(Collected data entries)
━━━

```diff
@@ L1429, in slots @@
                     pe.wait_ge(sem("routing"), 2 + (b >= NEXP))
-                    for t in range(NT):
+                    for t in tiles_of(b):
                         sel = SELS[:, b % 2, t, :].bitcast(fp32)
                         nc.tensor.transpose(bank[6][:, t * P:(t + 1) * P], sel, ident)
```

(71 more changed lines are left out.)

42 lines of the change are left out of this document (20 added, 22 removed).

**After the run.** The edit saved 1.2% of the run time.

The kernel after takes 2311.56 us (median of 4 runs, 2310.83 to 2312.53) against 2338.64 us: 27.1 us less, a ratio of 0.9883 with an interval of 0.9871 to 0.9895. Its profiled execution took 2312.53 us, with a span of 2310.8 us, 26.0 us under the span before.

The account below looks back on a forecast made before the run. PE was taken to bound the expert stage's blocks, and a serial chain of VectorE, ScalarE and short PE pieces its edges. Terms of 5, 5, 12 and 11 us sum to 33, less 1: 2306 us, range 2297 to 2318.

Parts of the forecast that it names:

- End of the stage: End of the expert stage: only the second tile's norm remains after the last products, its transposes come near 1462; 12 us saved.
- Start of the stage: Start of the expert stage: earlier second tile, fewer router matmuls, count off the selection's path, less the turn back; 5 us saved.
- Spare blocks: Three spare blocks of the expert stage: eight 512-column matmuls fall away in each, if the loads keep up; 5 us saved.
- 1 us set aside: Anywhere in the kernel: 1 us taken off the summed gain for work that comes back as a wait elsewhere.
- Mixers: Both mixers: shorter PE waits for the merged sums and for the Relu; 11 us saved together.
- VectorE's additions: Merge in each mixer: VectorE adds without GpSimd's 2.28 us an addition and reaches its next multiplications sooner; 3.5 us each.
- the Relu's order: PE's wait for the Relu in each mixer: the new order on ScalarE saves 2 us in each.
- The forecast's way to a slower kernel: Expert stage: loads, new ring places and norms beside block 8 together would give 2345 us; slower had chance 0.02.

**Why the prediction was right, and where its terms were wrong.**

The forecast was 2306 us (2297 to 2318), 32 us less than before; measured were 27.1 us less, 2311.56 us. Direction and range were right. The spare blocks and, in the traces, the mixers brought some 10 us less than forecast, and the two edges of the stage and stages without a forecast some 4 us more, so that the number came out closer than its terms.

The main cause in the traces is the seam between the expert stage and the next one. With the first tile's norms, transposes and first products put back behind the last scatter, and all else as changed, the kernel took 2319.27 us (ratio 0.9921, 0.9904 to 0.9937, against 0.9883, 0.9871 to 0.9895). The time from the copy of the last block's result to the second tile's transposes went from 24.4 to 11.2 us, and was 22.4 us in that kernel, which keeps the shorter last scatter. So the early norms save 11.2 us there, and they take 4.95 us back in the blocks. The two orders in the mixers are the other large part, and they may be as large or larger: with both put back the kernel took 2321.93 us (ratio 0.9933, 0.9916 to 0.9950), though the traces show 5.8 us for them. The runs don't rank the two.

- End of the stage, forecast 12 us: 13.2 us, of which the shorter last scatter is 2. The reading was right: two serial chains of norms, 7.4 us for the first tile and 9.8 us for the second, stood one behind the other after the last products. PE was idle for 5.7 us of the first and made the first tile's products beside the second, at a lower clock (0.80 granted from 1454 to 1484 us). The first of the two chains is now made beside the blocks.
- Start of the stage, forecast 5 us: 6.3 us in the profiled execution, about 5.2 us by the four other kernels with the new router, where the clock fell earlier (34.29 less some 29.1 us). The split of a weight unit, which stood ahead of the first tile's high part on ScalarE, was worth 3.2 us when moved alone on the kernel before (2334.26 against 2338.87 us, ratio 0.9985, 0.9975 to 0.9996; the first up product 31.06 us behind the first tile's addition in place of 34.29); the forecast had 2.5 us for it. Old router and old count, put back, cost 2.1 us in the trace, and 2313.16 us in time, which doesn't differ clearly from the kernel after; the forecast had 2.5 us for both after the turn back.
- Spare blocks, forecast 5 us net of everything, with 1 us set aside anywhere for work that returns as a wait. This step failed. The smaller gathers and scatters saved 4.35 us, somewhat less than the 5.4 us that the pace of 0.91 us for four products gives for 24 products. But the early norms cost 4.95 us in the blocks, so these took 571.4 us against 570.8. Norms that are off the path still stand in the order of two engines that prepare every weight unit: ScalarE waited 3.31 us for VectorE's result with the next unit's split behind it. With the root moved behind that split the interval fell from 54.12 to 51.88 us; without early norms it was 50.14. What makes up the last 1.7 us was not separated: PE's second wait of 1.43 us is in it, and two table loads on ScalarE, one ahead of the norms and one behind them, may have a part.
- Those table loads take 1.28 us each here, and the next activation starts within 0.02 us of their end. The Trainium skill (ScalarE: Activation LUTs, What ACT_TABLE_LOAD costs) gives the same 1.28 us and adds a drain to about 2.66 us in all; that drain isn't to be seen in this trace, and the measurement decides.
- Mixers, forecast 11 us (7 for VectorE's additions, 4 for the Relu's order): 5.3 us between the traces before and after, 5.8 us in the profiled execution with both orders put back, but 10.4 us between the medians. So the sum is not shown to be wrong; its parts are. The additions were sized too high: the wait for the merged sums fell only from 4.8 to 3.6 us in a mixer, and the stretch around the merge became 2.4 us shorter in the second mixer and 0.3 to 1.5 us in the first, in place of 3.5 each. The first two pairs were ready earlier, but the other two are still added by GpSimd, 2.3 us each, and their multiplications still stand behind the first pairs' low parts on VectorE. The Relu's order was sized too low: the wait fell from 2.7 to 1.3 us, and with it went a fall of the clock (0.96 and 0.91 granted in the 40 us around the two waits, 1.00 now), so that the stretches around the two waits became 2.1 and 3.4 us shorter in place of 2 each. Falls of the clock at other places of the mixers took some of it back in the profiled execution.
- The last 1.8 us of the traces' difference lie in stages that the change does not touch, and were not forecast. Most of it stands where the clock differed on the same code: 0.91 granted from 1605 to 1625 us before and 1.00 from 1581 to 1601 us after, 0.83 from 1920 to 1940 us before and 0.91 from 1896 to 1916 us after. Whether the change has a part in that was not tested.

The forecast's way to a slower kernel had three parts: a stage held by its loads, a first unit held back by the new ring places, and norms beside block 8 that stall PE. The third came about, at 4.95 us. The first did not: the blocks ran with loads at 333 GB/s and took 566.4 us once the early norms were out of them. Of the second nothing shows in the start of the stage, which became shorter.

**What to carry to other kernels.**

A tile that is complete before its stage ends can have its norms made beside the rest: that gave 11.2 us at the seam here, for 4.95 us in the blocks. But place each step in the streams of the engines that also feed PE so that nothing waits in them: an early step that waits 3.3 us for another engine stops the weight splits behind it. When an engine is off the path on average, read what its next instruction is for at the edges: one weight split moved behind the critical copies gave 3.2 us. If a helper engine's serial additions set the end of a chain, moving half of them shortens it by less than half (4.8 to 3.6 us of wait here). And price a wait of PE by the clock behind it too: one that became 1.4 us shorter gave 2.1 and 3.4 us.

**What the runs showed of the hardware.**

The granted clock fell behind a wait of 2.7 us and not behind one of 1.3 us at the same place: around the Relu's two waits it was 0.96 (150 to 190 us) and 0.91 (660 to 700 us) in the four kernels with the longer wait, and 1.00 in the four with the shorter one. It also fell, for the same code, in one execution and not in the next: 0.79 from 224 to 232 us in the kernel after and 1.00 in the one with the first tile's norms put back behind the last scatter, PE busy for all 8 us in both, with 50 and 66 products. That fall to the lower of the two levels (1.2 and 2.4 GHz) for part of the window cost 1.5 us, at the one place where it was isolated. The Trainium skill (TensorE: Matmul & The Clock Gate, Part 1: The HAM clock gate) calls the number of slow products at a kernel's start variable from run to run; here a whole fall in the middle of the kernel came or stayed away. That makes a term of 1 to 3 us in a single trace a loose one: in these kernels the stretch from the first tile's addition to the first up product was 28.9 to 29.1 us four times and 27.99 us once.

━━━

• Your instructions:
Please filter the data down to the lines containing the word "left".

• Written answer:
(71 more changed lines are left out.)
42 lines of the change are left out of this document (20 added, 22 removed).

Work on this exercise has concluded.